Content starts

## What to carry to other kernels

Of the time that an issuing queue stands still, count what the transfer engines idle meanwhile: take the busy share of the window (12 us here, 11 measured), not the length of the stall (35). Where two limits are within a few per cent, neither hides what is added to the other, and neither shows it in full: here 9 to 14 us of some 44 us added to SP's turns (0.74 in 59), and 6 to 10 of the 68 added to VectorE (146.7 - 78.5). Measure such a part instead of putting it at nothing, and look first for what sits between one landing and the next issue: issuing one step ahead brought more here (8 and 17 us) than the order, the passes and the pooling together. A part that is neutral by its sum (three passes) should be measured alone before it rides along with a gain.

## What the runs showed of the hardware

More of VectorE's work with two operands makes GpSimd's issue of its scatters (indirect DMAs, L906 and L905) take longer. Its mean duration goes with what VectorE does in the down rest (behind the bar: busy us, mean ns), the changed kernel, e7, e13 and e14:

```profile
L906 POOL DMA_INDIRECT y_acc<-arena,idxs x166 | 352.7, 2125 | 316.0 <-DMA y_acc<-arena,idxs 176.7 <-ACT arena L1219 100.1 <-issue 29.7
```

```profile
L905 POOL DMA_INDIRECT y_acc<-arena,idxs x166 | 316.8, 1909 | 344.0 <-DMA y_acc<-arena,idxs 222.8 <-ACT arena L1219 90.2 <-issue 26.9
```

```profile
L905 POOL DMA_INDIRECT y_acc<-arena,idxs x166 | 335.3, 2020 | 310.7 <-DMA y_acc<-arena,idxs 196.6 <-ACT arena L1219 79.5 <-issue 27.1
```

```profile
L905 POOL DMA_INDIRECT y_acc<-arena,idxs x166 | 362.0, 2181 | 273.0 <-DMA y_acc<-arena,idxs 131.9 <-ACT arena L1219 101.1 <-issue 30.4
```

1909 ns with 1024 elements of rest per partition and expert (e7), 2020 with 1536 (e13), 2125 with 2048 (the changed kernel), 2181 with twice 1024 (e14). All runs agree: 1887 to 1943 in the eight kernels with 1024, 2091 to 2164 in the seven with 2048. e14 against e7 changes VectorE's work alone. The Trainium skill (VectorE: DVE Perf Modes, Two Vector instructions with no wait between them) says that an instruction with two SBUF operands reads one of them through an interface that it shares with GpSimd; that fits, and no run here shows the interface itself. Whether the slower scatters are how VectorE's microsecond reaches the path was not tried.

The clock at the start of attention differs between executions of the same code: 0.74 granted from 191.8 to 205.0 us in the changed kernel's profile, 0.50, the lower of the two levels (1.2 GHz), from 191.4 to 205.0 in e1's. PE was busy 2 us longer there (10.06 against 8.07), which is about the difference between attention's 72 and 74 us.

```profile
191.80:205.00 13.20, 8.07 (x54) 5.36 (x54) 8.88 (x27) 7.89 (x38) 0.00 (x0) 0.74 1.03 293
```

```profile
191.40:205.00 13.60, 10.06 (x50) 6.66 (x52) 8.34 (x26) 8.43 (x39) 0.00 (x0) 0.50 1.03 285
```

Content ends

> _Try it_: List the lines of the entries that include "arena".

> _Answer to the exercise_:
L906 POOL DMA_INDIRECT y_acc<-arena,idxs x166 | 352.7, 2125 | 316.0 <-DMA y_acc<-arena,idxs 176.7 <-ACT arena L1219 100.1 <-issue 29.7
L905 POOL DMA_INDIRECT y_acc<-arena,idxs x166 | 316.8, 1909 | 344.0 <-DMA y_acc<-arena,idxs 222.8 <-ACT arena L1219 90.2 <-issue 26.9
L905 POOL DMA_INDIRECT y_acc<-arena,idxs x166 | 335.3, 2020 | 310.7 <-DMA y_acc<-arena,idxs 196.6 <-ACT arena L1219 79.5 <-issue 27.1
L905 POOL DMA_INDIRECT y_acc<-arena,idxs x166 | 362.0, 2181 | 273.0 <-DMA y_acc<-arena,idxs 131.9 <-ACT arena L1219 101.1 <-issue 30.4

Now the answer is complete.